From the data below, repeat exactly the lines from the line with "SB_HEADS = 4" to the line with "for name, factor", both included.

» Data entries
- - - -
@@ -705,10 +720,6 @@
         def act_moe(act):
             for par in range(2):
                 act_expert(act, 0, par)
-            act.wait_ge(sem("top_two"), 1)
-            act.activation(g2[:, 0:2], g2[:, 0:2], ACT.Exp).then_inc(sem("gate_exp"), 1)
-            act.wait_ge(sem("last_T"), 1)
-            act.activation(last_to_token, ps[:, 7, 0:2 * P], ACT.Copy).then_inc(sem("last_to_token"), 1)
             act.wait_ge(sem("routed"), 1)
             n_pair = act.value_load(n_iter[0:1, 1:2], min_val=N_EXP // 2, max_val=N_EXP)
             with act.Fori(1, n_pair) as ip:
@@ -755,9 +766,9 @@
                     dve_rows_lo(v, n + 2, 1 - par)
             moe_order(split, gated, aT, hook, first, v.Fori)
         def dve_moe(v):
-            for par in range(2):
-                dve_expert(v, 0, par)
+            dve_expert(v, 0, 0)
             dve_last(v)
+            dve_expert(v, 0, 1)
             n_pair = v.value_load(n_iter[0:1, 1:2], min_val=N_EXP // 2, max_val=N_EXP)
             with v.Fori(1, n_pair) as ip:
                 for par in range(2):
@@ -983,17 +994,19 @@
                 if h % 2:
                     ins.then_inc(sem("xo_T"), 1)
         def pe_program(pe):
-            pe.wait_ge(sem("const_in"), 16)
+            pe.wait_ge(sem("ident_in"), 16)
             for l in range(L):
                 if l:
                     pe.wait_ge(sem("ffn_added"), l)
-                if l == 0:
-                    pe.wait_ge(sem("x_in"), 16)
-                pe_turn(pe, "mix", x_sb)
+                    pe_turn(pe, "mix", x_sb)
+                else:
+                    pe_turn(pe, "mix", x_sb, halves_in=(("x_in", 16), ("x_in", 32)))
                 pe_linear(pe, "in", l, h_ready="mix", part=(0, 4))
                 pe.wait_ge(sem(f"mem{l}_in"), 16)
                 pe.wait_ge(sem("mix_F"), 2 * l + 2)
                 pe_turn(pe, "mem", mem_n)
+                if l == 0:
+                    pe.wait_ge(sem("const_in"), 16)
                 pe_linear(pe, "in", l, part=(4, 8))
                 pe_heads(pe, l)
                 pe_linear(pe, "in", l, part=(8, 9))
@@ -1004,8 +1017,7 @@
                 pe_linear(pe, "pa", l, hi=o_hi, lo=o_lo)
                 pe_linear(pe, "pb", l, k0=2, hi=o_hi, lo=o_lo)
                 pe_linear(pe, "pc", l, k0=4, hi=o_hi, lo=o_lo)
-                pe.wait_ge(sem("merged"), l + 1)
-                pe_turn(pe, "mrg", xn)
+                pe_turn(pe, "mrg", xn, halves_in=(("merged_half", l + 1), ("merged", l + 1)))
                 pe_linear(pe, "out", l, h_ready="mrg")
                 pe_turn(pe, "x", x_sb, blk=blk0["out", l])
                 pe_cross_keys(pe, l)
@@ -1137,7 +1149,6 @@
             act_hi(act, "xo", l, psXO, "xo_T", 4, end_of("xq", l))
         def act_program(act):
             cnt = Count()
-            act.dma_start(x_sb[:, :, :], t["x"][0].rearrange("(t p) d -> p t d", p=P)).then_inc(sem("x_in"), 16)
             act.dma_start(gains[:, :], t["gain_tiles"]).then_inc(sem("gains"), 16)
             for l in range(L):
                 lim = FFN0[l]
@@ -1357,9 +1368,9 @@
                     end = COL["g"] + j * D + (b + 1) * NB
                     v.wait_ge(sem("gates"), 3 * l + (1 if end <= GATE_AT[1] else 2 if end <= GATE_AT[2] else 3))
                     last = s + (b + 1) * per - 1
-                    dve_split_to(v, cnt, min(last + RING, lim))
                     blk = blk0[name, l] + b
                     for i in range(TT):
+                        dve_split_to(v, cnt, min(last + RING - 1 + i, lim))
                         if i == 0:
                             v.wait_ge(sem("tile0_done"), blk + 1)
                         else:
- - - -
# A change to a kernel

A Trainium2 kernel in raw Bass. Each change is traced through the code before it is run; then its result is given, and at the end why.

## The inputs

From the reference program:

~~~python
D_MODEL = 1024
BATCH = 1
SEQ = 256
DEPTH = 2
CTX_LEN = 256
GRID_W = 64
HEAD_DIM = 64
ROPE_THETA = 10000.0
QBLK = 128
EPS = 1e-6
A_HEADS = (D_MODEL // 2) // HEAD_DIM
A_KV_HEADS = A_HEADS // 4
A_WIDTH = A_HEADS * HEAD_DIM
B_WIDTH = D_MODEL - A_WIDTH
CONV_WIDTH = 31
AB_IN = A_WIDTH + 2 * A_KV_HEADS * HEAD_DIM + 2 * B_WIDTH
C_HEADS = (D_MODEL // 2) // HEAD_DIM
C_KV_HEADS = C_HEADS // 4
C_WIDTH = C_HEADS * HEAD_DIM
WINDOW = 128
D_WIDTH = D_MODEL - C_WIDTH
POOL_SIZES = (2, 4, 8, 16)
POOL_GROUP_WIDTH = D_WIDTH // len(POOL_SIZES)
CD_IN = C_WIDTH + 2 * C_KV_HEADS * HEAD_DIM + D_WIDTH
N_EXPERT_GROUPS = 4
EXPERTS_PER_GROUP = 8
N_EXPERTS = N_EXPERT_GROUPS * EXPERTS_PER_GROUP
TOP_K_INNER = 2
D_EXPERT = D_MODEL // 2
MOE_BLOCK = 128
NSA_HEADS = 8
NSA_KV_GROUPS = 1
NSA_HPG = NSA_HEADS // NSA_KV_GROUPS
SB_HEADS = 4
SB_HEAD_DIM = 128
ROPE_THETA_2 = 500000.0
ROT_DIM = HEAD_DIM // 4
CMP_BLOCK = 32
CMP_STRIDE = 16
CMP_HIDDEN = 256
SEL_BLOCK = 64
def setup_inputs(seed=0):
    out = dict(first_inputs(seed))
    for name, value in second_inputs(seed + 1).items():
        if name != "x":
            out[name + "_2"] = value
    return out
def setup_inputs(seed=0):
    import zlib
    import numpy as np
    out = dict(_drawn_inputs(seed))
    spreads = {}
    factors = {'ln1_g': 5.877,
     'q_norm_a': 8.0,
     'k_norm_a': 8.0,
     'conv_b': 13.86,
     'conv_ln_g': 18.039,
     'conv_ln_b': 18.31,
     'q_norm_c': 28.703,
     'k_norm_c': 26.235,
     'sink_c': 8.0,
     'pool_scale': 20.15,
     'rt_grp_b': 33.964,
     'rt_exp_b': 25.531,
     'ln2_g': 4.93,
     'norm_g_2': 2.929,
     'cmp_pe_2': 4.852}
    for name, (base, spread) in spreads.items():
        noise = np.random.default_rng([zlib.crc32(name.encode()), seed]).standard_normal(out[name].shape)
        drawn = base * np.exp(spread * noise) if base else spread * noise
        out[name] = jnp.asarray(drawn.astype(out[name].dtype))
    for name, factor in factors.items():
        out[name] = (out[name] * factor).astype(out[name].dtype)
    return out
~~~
- - - -
» SOLUTION TO THIS TASK
SB_HEADS = 4
SB_HEAD_DIM = 128
ROPE_THETA_2 = 500000.0
ROT_DIM = HEAD_DIM // 4
CMP_BLOCK = 32
CMP_STRIDE = 16
CMP_HIDDEN = 256
SEL_BLOCK = 64
def setup_inputs(seed=0):
    out = dict(first_inputs(seed))
    for name, value in second_inputs(seed + 1).items():
        if name != "x":
            out[name + "_2"] = value
    return out
def setup_inputs(seed=0):
    import zlib
    import numpy as np
    out = dict(_drawn_inputs(seed))
    spreads = {}
    factors = {'ln1_g': 5.877,
     'q_norm_a': 8.0,
     'k_norm_a': 8.0,
     'conv_b': 13.86,
     'conv_ln_g': 18.039,
     'conv_ln_b': 18.31,
     'q_norm_c': 28.703,
     'k_norm_c': 26.235,
     'sink_c': 8.0,
     'pool_scale': 20.15,
     'rt_grp_b': 33.964,
     'rt_exp_b': 25.531,
     'ln2_g': 4.93,
     'norm_g_2': 2.929,
     'cmp_pe_2': 4.852}
    for name, (base, spread) in spreads.items():
        noise = np.random.default_rng([zlib.crc32(name.encode()), seed]).standard_normal(out[name].shape)
        drawn = base * np.exp(spread * noise) if base else spread * noise
        out[name] = jnp.asarray(drawn.astype(out[name].dtype))
    for name, factor in factors.items():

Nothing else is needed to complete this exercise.